» **DIRECTIONS**
Entries follow. Give back exactly the lines starting at the one containing "- *A GpSimd" and ending at the one containing "- *The sums", and no other lines.

-------

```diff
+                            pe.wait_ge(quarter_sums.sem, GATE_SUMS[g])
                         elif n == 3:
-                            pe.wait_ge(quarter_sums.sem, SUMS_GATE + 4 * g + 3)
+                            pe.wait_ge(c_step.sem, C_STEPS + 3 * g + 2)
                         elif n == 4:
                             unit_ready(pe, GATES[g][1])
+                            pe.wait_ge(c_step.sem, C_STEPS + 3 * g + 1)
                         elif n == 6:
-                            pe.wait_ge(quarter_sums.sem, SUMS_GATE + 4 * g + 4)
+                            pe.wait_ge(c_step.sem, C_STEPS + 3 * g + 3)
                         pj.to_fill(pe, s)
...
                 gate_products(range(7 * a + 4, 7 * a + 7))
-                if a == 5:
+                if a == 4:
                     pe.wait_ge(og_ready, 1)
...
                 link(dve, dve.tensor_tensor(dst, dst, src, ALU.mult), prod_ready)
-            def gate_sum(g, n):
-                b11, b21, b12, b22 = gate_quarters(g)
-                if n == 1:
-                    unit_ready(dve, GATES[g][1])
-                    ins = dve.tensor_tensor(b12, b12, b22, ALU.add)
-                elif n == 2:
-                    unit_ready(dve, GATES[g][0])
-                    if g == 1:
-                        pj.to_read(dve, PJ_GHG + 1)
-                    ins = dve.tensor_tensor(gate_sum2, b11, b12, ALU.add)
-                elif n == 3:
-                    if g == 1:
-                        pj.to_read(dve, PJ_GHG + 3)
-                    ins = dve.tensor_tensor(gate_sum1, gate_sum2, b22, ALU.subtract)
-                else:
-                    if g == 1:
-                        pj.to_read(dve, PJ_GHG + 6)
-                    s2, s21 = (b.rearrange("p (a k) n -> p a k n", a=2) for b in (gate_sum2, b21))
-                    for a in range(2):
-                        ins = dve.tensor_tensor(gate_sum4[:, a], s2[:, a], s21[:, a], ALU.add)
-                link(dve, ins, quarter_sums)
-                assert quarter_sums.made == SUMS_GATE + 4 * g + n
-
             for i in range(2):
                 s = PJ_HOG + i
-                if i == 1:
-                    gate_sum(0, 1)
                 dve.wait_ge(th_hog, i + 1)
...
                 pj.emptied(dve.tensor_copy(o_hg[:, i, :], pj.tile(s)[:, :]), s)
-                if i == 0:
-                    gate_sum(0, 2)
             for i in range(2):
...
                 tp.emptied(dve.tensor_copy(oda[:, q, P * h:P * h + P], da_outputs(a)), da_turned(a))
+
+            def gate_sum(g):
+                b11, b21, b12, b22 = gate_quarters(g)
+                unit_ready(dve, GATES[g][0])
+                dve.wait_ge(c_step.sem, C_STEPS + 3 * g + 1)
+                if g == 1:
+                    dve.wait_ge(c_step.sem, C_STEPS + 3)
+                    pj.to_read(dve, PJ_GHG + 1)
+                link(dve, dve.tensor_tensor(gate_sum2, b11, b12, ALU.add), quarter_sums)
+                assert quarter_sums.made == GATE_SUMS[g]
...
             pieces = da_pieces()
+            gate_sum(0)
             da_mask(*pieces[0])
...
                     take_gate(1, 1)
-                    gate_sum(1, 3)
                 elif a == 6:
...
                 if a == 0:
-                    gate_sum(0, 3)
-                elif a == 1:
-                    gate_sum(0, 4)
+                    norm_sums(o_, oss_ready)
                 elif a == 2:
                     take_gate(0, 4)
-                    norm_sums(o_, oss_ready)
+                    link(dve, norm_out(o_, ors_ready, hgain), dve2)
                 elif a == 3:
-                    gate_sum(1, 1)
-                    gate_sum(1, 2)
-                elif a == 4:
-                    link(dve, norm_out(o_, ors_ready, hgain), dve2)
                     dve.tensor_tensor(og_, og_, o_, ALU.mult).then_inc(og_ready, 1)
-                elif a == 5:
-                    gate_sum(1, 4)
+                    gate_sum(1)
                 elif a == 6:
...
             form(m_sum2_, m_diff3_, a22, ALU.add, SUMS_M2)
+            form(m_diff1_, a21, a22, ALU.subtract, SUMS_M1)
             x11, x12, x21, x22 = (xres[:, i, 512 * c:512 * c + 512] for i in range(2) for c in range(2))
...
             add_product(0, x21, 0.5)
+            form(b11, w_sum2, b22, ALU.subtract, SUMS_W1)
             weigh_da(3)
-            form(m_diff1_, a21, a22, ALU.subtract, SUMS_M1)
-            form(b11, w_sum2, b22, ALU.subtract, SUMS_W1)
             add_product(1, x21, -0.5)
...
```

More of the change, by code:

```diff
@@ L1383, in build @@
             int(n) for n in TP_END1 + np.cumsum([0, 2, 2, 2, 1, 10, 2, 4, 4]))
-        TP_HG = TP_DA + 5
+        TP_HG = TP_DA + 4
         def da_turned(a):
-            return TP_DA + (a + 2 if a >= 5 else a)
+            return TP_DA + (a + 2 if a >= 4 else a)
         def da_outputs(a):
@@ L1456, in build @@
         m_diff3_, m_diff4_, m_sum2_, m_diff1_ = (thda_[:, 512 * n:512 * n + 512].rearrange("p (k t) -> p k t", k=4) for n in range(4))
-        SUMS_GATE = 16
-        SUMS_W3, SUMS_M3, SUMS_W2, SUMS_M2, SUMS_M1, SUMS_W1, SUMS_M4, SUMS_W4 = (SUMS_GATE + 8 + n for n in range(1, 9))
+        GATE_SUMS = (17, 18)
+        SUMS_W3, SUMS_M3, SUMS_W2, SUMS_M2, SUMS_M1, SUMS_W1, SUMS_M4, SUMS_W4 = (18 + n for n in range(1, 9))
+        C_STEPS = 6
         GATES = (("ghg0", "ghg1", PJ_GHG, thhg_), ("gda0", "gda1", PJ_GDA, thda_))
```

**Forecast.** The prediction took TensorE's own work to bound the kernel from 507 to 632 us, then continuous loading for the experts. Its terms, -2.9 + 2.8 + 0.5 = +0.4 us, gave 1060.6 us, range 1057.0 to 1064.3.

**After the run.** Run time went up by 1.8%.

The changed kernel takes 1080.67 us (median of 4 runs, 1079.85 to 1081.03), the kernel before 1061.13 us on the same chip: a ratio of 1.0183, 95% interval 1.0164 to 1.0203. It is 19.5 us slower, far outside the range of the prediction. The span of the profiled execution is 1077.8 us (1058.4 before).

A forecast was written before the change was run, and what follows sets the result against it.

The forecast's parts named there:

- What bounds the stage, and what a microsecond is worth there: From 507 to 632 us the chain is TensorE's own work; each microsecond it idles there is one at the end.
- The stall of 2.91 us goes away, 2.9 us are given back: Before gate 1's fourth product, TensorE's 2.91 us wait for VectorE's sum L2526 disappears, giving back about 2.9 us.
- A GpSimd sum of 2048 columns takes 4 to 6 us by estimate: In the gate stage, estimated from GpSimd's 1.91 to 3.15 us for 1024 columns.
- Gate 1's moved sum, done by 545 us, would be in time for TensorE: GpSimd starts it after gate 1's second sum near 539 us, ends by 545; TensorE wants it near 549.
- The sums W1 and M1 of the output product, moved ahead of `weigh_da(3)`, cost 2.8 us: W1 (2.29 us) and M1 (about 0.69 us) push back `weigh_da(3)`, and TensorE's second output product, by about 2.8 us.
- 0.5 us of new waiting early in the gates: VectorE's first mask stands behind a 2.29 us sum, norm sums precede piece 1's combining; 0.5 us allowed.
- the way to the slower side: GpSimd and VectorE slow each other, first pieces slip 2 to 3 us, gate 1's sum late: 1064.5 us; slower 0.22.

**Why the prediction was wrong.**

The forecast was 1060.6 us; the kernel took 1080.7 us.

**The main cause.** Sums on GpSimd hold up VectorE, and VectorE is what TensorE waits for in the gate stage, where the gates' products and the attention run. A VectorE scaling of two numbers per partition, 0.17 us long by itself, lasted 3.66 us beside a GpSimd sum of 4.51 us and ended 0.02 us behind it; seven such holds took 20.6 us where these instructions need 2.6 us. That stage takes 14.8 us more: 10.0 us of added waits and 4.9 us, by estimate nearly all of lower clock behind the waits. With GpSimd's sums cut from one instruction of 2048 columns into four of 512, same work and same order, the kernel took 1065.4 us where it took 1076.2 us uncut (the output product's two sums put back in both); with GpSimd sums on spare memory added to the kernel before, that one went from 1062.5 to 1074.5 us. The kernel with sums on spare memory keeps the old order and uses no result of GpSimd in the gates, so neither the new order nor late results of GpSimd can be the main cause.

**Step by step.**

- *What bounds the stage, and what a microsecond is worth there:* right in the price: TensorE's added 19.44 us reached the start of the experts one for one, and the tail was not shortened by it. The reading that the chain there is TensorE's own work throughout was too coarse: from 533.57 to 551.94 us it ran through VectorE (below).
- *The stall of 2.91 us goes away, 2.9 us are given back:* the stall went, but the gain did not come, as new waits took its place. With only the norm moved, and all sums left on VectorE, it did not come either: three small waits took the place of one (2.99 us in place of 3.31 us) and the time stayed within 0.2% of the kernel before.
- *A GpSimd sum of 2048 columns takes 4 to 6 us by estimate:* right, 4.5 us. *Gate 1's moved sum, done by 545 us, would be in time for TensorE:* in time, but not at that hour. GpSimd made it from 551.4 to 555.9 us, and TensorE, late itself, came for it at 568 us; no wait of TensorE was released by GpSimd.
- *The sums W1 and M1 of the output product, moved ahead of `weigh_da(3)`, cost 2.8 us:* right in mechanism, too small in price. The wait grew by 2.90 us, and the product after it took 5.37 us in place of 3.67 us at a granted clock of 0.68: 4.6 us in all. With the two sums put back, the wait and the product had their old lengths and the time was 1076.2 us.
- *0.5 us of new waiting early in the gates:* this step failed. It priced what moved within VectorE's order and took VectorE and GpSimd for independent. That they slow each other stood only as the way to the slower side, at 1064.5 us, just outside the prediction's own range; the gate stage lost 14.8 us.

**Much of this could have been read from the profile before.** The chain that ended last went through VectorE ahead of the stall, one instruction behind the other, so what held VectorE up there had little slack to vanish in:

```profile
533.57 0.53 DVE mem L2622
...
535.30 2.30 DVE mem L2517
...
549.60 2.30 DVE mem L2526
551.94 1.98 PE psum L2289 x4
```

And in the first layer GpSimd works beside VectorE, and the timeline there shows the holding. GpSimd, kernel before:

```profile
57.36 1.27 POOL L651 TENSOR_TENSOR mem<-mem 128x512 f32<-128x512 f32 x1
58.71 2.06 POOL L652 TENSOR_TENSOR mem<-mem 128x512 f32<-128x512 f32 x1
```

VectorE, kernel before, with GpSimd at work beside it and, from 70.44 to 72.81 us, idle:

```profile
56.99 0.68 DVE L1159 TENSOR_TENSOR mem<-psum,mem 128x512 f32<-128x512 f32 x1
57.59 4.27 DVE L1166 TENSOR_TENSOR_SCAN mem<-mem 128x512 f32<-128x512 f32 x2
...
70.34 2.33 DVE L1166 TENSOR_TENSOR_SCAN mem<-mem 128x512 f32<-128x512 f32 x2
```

-------

» **TASK SOLUTION**
- *A GpSimd sum of 2048 columns takes 4 to 6 us by estimate:* right, 4.5 us. *Gate 1's moved sum, done by 545 us, would be in time for TensorE:* in time, but not at that hour. GpSimd made it from 551.4 to 555.9 us, and TensorE, late itself, came for it at 568 us; no wait of TensorE was released by GpSimd.
- *The sums W1 and M1 of the output product, moved ahead of `weigh_da(3)`, cost 2.8 us:* right in mechanism, too small in price. The wait grew by 2.90 us, and the product after it took 5.37 us in place of 3.67 us at a granted clock of 0.68: 4.6 us in all. With the two sums put back, the wait and the product had their old lengths and the time was 1076.2 us.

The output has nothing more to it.